Exercise directions:
Exactly the lines from the start of the data below through the line containing "rot = rope(raw, sw)" must be returned, and no others.

Data provided:

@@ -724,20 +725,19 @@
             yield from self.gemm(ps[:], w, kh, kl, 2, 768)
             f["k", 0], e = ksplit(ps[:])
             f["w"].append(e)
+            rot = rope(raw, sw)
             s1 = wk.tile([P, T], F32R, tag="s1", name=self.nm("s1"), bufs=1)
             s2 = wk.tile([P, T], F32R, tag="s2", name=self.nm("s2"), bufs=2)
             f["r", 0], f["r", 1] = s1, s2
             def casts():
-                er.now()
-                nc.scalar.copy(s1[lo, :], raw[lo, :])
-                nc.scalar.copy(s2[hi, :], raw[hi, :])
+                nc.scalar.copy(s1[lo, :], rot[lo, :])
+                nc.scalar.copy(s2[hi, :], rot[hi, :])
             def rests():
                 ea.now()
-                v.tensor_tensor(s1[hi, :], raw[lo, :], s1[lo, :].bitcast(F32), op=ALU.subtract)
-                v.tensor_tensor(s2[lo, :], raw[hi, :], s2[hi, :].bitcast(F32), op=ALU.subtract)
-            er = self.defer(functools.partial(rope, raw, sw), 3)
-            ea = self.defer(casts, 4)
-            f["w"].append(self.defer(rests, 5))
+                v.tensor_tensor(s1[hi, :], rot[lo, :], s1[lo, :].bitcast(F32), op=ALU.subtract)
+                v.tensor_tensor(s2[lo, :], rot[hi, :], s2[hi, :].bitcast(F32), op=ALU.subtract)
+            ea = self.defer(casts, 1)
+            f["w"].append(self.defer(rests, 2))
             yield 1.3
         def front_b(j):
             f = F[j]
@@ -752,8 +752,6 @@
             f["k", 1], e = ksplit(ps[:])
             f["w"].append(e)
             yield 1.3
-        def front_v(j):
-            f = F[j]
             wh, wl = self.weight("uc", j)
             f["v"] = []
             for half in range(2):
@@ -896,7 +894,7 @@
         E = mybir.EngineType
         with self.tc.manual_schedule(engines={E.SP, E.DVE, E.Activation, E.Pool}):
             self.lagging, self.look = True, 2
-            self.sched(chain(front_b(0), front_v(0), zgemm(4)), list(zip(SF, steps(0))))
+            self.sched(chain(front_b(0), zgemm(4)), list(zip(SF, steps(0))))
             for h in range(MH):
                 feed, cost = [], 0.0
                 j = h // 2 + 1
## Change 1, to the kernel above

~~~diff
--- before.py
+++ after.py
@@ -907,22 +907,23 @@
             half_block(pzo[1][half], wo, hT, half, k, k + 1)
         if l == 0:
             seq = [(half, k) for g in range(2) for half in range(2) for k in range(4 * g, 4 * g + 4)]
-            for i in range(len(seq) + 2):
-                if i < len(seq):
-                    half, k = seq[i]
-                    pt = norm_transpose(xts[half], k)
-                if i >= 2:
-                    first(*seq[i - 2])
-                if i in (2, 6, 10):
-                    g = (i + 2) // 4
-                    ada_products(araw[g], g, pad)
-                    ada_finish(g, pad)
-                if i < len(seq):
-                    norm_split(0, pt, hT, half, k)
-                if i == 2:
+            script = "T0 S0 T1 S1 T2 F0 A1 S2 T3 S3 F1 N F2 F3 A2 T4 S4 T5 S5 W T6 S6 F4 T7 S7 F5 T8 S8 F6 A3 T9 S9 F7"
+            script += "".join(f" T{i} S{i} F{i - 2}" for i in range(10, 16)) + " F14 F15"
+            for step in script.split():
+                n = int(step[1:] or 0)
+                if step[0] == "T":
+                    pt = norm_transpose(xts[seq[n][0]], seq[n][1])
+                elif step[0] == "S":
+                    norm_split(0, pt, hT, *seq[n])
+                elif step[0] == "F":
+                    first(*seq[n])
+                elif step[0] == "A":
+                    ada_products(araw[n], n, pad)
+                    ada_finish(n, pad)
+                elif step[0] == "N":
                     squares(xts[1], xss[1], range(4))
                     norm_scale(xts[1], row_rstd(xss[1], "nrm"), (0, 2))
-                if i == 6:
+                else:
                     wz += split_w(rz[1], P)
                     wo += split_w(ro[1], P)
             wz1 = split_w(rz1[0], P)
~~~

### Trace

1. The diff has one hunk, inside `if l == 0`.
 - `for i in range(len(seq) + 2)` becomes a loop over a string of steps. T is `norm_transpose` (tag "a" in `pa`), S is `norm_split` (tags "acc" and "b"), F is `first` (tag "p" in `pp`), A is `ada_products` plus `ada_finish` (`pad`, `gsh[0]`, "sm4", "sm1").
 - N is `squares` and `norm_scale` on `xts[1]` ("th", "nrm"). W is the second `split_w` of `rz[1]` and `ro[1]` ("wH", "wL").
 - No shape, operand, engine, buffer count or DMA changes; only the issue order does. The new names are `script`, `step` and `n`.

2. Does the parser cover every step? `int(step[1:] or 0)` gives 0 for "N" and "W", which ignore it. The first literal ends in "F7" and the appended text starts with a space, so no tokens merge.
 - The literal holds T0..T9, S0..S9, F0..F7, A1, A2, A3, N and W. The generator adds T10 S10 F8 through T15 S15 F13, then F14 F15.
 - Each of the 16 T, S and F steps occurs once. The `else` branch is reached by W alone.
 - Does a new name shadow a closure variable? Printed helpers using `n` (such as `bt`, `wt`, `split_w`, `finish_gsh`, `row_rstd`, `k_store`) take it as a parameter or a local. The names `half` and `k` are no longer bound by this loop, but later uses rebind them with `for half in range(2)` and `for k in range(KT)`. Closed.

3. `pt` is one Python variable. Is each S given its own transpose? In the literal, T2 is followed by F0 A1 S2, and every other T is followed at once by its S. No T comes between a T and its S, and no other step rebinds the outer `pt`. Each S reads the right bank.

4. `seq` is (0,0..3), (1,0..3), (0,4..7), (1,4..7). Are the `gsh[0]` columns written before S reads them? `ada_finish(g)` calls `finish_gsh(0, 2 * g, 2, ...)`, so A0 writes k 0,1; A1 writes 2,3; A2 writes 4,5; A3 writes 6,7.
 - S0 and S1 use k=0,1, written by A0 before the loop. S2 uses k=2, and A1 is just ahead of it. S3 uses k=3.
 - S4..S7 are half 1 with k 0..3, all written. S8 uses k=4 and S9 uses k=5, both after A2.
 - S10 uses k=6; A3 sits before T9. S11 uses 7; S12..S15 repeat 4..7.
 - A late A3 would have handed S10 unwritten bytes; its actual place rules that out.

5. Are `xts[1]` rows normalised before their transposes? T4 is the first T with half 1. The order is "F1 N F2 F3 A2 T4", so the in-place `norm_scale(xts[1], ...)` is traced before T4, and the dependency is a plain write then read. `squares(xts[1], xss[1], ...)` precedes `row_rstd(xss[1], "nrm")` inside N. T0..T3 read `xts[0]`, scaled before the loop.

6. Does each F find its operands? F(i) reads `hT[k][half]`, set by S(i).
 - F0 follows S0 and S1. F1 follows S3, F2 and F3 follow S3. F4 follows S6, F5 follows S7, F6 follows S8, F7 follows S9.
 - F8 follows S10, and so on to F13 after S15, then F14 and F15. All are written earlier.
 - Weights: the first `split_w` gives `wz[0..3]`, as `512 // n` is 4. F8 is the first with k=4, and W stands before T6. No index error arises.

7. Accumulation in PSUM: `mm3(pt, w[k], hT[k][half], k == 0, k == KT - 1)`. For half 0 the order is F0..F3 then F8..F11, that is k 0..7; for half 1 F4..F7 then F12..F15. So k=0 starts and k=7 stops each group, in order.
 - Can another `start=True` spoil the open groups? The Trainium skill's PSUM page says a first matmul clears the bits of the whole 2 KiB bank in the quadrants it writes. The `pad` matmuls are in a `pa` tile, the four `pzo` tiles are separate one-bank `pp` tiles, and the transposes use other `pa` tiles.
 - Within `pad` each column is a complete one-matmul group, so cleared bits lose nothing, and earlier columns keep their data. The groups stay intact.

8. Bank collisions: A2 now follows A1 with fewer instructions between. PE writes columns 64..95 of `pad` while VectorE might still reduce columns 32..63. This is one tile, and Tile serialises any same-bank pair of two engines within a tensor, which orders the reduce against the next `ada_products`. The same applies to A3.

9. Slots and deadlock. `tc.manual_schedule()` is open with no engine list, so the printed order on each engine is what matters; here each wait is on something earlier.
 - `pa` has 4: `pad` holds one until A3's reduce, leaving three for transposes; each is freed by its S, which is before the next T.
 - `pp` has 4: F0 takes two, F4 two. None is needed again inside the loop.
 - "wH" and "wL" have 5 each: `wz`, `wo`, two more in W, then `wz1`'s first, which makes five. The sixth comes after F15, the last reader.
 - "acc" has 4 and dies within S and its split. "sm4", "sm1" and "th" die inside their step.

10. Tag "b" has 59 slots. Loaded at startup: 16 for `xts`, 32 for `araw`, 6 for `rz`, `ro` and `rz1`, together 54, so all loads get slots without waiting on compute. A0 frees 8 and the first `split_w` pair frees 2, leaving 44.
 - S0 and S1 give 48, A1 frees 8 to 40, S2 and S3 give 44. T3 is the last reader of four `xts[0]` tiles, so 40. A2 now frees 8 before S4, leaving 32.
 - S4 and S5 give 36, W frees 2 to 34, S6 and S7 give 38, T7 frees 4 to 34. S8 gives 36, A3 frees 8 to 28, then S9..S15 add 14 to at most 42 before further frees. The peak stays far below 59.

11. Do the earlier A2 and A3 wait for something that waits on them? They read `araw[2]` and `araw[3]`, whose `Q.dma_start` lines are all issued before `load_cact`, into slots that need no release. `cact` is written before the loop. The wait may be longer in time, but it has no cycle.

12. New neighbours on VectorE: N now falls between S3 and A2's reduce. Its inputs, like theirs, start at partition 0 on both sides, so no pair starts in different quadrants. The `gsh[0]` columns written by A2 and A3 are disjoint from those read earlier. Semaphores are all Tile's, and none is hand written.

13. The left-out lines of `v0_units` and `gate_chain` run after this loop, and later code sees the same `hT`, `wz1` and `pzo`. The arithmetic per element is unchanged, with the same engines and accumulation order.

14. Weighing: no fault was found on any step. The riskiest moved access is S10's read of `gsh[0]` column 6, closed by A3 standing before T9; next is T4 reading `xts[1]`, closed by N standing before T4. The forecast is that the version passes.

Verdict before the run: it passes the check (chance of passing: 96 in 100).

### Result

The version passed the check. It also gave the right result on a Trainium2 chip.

Exercise response:
@@ -724,20 +725,19 @@
             yield from self.gemm(ps[:], w, kh, kl, 2, 768)
             f["k", 0], e = ksplit(ps[:])
             f["w"].append(e)
+            rot = rope(raw, sw)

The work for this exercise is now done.